>>>>>

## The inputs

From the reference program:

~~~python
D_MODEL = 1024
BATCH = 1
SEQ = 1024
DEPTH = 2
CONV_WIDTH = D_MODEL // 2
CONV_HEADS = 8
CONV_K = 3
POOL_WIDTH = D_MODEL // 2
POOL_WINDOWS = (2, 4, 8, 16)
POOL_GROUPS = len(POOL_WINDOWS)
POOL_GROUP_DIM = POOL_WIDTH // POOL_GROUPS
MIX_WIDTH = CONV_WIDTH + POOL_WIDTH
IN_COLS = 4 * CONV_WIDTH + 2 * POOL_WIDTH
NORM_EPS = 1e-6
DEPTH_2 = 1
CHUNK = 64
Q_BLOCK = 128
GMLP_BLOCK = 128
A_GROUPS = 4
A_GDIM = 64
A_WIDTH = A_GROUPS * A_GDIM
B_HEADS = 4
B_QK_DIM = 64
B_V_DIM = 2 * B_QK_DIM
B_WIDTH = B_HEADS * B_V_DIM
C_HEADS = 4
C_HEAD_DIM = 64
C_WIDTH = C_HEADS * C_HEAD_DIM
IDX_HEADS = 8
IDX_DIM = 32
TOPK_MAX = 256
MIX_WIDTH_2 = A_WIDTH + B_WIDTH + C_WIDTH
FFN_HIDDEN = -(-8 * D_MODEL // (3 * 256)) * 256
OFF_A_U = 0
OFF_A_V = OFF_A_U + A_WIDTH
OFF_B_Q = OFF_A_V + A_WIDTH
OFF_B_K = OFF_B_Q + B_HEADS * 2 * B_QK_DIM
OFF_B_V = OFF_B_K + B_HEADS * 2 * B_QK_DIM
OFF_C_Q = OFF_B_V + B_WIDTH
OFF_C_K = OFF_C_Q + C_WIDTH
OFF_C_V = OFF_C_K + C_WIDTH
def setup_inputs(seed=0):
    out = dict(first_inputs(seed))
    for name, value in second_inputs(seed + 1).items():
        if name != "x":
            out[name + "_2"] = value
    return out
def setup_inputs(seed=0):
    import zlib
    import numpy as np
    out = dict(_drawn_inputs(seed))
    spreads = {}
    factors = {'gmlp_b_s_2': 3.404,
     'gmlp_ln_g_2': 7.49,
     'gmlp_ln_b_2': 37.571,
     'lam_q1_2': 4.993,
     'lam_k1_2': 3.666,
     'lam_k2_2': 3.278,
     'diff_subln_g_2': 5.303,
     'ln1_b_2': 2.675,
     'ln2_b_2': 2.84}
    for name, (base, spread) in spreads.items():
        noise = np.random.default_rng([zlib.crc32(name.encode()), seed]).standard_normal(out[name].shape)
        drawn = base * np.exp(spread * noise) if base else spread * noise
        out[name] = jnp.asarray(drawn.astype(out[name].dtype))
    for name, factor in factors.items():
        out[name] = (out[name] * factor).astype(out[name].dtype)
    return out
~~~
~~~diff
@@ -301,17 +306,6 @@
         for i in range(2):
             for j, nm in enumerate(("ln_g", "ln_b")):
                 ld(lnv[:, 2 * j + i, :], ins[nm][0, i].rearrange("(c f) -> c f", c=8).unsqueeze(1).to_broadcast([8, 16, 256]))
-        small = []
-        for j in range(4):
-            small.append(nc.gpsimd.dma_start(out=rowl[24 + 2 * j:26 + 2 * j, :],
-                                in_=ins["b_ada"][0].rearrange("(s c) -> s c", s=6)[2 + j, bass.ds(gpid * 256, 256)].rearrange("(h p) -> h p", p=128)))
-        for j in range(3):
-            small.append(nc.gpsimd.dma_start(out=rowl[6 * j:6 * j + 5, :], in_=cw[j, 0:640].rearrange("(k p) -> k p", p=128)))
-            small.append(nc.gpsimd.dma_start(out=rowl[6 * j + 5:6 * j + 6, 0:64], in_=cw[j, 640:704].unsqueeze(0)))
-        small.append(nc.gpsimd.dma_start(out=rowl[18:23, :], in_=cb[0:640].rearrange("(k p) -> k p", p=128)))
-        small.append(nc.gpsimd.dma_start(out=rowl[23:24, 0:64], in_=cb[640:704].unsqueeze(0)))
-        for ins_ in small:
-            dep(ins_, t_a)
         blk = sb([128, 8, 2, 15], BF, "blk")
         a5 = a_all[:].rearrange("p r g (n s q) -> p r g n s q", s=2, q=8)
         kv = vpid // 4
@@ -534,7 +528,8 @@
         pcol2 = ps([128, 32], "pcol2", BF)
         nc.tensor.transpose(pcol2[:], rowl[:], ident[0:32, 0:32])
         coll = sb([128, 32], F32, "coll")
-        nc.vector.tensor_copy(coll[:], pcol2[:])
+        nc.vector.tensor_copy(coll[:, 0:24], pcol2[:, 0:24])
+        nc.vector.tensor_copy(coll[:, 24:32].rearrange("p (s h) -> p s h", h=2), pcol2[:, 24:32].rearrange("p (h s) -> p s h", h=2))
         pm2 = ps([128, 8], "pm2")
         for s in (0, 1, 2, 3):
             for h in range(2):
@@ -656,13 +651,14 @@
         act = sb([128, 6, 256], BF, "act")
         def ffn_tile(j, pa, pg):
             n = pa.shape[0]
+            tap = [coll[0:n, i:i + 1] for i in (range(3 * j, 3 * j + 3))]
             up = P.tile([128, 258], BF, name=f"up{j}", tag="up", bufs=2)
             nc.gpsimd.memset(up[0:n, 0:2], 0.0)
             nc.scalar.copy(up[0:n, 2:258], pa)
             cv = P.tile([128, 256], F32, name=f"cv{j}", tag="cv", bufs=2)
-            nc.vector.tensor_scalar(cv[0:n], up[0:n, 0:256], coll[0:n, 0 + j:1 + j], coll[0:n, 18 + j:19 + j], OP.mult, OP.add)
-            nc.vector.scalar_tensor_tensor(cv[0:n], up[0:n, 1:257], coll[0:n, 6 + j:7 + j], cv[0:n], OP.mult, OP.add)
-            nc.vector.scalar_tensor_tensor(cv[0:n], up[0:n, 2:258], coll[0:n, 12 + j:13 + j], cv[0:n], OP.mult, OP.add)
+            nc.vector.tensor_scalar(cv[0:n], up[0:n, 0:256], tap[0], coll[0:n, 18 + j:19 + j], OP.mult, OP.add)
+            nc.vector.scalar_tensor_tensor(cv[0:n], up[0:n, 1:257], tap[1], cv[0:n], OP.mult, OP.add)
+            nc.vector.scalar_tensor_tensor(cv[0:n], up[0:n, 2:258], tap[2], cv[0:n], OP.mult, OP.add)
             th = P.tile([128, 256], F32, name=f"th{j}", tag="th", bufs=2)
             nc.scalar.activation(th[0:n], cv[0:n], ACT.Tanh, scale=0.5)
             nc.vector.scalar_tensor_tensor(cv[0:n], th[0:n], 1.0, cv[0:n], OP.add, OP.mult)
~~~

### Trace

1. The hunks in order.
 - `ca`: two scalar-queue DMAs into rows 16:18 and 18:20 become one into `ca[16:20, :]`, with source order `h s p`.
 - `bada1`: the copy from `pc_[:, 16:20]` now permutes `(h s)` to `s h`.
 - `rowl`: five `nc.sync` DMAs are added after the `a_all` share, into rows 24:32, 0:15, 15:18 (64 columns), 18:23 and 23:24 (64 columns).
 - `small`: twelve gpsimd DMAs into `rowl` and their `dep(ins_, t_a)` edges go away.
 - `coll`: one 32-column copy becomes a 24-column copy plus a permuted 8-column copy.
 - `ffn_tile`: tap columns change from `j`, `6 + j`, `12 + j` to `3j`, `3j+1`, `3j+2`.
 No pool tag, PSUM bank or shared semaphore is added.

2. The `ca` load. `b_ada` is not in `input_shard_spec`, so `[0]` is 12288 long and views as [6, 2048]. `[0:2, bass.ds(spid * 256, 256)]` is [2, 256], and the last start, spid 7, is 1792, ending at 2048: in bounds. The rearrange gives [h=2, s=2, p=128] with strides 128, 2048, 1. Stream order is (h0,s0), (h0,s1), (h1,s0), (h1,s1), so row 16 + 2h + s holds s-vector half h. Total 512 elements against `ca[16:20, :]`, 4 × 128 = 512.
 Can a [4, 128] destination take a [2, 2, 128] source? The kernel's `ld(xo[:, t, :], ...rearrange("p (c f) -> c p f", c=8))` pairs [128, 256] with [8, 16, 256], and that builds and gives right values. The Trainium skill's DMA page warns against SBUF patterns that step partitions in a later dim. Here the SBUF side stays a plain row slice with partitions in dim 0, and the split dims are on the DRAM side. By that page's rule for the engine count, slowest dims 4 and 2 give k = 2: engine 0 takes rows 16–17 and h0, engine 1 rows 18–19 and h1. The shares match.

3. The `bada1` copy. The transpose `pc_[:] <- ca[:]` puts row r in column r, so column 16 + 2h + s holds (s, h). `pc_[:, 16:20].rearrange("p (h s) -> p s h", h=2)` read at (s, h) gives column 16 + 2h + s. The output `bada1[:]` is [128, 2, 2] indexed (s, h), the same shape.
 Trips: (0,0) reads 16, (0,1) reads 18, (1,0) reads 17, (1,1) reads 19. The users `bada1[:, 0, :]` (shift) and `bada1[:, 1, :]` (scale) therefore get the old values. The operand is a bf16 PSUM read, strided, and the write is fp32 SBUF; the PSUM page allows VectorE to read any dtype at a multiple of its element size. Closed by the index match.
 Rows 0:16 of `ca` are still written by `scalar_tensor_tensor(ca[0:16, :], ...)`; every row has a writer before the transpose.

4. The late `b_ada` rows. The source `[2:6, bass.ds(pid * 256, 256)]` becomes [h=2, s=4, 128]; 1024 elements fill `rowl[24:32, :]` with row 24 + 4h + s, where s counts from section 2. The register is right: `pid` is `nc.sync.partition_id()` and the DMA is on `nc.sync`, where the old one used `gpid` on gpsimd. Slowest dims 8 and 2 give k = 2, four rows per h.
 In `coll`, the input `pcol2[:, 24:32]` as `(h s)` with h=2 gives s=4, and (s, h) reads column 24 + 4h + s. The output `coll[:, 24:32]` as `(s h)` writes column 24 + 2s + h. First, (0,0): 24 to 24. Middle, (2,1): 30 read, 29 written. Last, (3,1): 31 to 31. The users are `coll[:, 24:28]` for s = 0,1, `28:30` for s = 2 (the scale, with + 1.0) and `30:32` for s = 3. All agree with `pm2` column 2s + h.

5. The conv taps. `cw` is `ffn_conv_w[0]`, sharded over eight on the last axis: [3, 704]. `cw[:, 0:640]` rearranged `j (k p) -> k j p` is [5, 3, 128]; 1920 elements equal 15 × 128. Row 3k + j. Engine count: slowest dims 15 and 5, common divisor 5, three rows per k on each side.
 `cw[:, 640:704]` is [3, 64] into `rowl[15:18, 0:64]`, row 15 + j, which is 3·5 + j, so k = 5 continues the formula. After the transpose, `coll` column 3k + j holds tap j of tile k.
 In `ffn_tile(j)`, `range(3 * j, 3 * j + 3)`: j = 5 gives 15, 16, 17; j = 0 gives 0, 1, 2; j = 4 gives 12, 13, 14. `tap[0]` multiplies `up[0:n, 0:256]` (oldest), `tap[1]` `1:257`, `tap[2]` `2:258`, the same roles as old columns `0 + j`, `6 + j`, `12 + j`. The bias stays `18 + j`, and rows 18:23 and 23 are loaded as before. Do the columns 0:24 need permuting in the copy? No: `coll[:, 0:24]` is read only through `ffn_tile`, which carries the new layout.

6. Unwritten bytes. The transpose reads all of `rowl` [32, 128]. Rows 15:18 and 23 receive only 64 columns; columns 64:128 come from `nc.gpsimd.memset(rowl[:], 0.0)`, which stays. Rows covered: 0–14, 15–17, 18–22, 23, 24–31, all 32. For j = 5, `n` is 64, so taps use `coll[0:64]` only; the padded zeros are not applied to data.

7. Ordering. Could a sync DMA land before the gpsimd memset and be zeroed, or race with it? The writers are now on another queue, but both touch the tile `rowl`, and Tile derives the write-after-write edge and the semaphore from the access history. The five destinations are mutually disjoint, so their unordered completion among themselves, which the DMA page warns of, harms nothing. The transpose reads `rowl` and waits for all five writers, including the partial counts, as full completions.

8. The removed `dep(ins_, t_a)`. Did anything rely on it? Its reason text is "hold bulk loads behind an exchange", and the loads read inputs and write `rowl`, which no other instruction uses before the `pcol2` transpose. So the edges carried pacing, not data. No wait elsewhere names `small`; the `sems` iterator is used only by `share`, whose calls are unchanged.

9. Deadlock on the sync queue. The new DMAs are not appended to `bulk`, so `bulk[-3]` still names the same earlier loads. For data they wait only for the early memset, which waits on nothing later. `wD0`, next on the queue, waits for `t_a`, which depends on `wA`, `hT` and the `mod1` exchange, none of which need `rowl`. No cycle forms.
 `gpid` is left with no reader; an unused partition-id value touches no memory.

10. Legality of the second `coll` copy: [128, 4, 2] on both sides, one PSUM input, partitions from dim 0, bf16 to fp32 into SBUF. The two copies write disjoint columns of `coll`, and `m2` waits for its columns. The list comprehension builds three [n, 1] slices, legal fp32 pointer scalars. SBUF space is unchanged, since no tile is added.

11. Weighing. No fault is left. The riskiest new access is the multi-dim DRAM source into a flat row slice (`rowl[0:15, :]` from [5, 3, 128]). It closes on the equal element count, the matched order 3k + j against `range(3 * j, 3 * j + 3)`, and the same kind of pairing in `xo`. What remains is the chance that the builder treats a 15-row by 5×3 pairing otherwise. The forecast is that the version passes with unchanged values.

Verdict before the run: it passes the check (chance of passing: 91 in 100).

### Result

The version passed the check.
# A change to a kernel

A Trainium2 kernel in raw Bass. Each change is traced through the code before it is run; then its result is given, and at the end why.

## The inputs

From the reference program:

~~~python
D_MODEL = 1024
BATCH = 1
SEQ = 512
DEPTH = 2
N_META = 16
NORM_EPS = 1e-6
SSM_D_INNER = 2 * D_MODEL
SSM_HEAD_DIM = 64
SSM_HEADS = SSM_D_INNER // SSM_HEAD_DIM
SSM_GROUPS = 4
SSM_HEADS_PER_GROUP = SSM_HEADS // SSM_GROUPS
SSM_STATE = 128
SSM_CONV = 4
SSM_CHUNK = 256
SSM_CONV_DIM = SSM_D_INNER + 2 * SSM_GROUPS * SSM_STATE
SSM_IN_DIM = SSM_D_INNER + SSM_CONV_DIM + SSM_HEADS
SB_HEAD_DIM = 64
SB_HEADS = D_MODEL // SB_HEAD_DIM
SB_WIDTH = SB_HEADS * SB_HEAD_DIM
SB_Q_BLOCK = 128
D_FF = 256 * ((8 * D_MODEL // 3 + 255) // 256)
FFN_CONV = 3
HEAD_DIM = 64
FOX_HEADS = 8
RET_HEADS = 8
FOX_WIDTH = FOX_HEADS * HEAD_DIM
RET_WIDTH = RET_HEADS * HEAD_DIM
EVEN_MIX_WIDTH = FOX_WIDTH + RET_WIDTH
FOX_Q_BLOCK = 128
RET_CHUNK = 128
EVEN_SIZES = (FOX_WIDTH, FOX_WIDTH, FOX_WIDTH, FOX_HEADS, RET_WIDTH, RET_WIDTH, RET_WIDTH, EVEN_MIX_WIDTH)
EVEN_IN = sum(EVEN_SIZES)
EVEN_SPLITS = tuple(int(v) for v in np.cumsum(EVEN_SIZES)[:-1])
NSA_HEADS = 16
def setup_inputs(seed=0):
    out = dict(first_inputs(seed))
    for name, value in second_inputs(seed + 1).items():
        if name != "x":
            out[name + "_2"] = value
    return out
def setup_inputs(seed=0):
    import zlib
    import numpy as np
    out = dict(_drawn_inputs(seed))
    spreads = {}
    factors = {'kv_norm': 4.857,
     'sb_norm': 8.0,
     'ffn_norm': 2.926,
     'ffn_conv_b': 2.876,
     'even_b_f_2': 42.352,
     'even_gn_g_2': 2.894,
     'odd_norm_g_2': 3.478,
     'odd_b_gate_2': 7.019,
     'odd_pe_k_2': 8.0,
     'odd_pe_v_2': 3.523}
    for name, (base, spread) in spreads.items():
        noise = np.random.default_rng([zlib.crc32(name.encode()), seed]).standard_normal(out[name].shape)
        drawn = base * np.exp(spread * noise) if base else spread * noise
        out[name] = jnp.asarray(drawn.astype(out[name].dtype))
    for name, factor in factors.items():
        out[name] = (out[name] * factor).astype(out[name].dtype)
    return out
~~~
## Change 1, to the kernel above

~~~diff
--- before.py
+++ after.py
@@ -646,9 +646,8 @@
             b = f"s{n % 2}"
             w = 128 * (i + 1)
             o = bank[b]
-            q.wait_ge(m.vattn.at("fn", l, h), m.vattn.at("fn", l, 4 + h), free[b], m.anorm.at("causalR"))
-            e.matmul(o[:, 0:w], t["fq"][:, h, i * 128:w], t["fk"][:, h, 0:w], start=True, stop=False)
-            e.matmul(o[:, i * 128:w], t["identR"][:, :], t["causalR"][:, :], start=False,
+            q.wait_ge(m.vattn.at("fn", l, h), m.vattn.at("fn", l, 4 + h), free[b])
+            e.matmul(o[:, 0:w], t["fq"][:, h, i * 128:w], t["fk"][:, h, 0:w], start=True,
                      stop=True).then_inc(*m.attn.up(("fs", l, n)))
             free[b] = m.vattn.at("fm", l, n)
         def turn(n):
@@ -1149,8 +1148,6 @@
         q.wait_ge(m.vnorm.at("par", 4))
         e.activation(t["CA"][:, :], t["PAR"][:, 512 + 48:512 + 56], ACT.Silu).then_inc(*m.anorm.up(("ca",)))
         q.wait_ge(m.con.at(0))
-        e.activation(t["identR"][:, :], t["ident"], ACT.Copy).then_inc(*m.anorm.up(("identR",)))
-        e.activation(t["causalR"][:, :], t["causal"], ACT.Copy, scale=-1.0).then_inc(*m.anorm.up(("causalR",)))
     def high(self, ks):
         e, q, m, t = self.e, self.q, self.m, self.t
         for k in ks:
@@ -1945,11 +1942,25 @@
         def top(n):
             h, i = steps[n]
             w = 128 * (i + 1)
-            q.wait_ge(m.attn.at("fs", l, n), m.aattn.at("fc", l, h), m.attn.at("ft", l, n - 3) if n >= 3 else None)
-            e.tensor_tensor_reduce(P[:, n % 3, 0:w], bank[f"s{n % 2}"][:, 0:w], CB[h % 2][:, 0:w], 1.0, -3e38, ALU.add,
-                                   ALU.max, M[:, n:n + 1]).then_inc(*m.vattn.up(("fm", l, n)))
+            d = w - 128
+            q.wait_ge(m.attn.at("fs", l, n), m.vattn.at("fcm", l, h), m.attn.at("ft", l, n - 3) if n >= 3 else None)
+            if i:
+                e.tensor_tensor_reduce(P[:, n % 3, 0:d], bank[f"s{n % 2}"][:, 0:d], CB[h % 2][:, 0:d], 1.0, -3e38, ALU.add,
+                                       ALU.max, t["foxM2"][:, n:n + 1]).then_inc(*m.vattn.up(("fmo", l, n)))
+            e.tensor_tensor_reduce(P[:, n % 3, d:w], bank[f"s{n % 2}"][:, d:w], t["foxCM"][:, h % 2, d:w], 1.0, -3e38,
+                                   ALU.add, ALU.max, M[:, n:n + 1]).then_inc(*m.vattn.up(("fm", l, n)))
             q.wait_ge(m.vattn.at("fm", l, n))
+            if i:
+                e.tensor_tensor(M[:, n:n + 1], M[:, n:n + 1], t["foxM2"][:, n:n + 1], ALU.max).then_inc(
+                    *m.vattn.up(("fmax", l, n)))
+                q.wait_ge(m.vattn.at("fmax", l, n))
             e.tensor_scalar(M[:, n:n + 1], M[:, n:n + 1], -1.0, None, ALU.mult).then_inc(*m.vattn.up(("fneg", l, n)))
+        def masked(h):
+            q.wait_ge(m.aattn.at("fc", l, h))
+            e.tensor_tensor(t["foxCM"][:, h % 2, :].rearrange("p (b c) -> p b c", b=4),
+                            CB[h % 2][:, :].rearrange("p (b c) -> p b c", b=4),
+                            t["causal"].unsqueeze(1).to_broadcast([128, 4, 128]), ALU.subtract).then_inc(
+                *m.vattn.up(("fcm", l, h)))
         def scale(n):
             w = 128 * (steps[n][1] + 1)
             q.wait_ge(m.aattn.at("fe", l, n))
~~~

<<<<<

Give back precisely the lines above that start at the line containing "4 × 128 = 512." and end at the line containing "the same shape.", inclusive. No other lines belong in the output.

2. The `ca` load. `b_ada` is not in `input_shard_spec`, so `[0]` is 12288 long and views as [6, 2048]. `[0:2, bass.ds(spid * 256, 256)]` is [2, 256], and the last start, spid 7, is 1792, ending at 2048: in bounds. The rearrange gives [h=2, s=2, p=128] with strides 128, 2048, 1. Stream order is (h0,s0), (h0,s1), (h1,s0), (h1,s1), so row 16 + 2h + s holds s-vector half h. Total 512 elements against `ca[16:20, :]`, 4 × 128 = 512.
 Can a [4, 128] destination take a [2, 2, 128] source? The kernel's `ld(xo[:, t, :], ...rearrange("p (c f) -> c p f", c=8))` pairs [128, 256] with [8, 16, 256], and that builds and gives right values. The Trainium skill's DMA page warns against SBUF patterns that step partitions in a later dim. Here the SBUF side stays a plain row slice with partitions in dim 0, and the split dims are on the DRAM side. By that page's rule for the engine count, slowest dims 4 and 2 give k = 2: engine 0 takes rows 16–17 and h0, engine 1 rows 18–19 and h1. The shares match.

3. The `bada1` copy. The transpose `pc_[:] <- ca[:]` puts row r in column r, so column 16 + 2h + s holds (s, h). `pc_[:, 16:20].rearrange("p (h s) -> p s h", h=2)` read at (s, h) gives column 16 + 2h + s. The output `bada1[:]` is [128, 2, 2] indexed (s, h), the same shape.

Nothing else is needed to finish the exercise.